DATA PROVIDED ::
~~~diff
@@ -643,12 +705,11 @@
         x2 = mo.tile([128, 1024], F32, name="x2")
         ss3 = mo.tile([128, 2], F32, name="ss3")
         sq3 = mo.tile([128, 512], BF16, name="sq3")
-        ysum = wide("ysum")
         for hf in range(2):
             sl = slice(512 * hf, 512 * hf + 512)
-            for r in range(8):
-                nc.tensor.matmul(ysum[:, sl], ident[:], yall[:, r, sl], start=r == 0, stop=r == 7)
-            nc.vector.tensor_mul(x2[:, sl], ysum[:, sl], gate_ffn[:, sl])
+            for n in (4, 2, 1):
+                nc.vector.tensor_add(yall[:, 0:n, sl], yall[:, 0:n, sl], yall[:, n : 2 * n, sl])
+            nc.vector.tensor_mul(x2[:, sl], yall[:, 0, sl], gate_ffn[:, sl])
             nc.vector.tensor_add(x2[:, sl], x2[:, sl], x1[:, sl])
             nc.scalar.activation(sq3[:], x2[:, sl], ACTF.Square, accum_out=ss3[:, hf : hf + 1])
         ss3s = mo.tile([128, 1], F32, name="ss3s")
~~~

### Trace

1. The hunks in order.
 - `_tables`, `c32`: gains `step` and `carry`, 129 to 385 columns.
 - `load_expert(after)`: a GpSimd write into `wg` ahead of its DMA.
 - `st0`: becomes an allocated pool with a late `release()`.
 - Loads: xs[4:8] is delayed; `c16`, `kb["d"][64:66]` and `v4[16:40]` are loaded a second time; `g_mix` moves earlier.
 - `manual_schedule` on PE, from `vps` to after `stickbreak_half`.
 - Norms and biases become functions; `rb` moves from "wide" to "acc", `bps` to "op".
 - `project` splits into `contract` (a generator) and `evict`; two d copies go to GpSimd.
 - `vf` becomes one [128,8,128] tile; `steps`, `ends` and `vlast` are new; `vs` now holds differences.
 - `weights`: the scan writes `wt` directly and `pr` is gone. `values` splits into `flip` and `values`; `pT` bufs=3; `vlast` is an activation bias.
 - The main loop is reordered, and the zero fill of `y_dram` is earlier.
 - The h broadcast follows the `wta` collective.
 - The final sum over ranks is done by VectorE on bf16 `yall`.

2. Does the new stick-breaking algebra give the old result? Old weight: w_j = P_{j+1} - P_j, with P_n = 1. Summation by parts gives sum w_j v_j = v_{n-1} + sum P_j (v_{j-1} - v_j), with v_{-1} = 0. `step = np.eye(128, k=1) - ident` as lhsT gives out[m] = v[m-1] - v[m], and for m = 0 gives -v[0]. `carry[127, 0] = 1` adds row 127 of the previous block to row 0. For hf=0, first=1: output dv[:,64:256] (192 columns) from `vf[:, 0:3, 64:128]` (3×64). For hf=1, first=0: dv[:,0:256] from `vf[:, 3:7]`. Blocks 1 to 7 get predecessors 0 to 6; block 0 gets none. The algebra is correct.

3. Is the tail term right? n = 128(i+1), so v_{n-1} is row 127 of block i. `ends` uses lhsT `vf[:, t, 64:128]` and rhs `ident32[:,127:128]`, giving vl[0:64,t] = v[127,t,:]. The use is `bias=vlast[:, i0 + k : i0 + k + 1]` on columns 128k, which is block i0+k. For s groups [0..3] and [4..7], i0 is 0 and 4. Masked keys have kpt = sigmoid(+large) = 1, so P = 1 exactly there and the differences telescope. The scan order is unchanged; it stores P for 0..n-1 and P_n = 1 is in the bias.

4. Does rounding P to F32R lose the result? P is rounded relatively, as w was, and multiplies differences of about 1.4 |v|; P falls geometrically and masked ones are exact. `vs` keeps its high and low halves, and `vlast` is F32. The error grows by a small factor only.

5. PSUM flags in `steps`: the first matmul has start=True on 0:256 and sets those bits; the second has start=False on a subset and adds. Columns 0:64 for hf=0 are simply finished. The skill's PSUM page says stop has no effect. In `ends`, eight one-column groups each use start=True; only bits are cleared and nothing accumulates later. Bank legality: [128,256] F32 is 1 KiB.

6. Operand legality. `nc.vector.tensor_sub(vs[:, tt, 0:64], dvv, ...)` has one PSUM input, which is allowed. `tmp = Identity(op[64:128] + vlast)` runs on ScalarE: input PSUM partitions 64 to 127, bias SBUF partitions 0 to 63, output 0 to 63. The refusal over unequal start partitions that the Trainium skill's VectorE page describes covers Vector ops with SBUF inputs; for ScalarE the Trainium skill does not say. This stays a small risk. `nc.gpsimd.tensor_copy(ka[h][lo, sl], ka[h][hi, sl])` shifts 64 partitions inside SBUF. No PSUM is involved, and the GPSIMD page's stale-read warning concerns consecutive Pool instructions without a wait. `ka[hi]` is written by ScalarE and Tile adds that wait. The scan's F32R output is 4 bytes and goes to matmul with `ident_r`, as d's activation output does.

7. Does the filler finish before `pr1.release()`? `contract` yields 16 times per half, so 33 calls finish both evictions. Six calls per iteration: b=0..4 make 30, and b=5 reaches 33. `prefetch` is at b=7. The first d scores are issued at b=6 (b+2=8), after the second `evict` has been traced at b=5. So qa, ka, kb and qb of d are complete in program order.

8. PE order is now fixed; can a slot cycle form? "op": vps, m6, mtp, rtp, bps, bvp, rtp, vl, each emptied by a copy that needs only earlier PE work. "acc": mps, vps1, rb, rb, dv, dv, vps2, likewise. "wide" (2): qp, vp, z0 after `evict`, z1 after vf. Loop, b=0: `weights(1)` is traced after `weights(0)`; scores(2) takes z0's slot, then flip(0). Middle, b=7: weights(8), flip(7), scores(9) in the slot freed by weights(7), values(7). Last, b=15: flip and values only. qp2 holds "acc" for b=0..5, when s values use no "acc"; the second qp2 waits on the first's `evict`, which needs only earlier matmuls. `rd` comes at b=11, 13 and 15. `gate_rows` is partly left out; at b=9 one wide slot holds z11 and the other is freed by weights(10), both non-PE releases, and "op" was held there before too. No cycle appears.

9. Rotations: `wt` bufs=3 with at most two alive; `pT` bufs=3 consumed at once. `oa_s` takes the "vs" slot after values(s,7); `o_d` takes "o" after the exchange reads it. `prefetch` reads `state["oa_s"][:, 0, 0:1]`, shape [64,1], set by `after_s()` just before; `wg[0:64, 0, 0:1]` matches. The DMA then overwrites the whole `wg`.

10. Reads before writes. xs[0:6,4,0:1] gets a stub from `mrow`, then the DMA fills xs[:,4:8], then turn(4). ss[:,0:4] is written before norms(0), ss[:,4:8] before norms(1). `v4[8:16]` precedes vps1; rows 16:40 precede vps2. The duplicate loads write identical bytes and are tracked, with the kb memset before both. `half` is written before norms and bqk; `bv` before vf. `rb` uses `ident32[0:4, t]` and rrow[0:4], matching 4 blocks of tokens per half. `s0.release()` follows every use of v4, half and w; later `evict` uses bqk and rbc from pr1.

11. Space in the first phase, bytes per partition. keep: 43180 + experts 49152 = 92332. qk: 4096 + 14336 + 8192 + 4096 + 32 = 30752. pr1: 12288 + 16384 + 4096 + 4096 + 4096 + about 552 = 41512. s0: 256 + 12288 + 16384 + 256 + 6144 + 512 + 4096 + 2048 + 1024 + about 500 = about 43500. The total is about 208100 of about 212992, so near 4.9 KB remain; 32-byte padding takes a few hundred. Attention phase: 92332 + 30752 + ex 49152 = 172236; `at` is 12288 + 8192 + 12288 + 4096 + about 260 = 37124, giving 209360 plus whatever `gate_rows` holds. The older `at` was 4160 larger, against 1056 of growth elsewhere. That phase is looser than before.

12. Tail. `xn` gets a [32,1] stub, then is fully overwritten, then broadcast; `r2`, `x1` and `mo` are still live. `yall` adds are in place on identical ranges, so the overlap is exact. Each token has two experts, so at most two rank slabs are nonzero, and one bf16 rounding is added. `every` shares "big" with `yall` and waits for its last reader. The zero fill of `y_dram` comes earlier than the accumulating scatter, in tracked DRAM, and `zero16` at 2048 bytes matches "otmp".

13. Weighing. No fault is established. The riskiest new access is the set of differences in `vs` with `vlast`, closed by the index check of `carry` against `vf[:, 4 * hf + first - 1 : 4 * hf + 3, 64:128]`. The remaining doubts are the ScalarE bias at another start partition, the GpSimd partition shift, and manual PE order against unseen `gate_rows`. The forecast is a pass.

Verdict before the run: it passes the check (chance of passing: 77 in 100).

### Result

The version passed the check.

WORK TO COMPLETE :: Find the line with "- Loads: xs[4:8]" in the material above. Reproduce it and each line after it up to and including the line with "2. Does the".

SOLUTION TO THIS TASK ::
 - Loads: xs[4:8] is delayed; `c16`, `kb["d"][64:66]` and `v4[16:40]` are loaded a second time; `g_mix` moves earlier.
 - `manual_schedule` on PE, from `vps` to after `stickbreak_half`.
 - Norms and biases become functions; `rb` moves from "wide" to "acc", `bps` to "op".
 - `project` splits into `contract` (a generator) and `evict`; two d copies go to GpSimd.
 - `vf` becomes one [128,8,128] tile; `steps`, `ends` and `vlast` are new; `vs` now holds differences.
 - `weights`: the scan writes `wt` directly and `pr` is gone. `values` splits into `flip` and `values`; `pT` bufs=3; `vlast` is an activation bias.
 - The main loop is reordered, and the zero fill of `y_dram` is earlier.
 - The h broadcast follows the `wta` collective.
 - The final sum over ranks is done by VectorE on bf16 `yall`.

2. Does the new stick-breaking algebra give the old result? Old weight: w_j = P_{j+1} - P_j, with P_n = 1. Summation by parts gives sum w_j v_j = v_{n-1} + sum P_j (v_{j-1} - v_j), with v_{-1} = 0. `step = np.eye(128, k=1) - ident` as lhsT gives out[m] = v[m-1] - v[m], and for m = 0 gives -v[0]. `carry[127, 0] = 1` adds row 127 of the previous block to row 0. For hf=0, first=1: output dv[:,64:256] (192 columns) from `vf[:, 0:3, 64:128]` (3×64). For hf=1, first=0: dv[:,0:256] from `vf[:, 3:7]`. Blocks 1 to 7 get predecessors 0 to 6; block 0 gets none. The algebra is correct.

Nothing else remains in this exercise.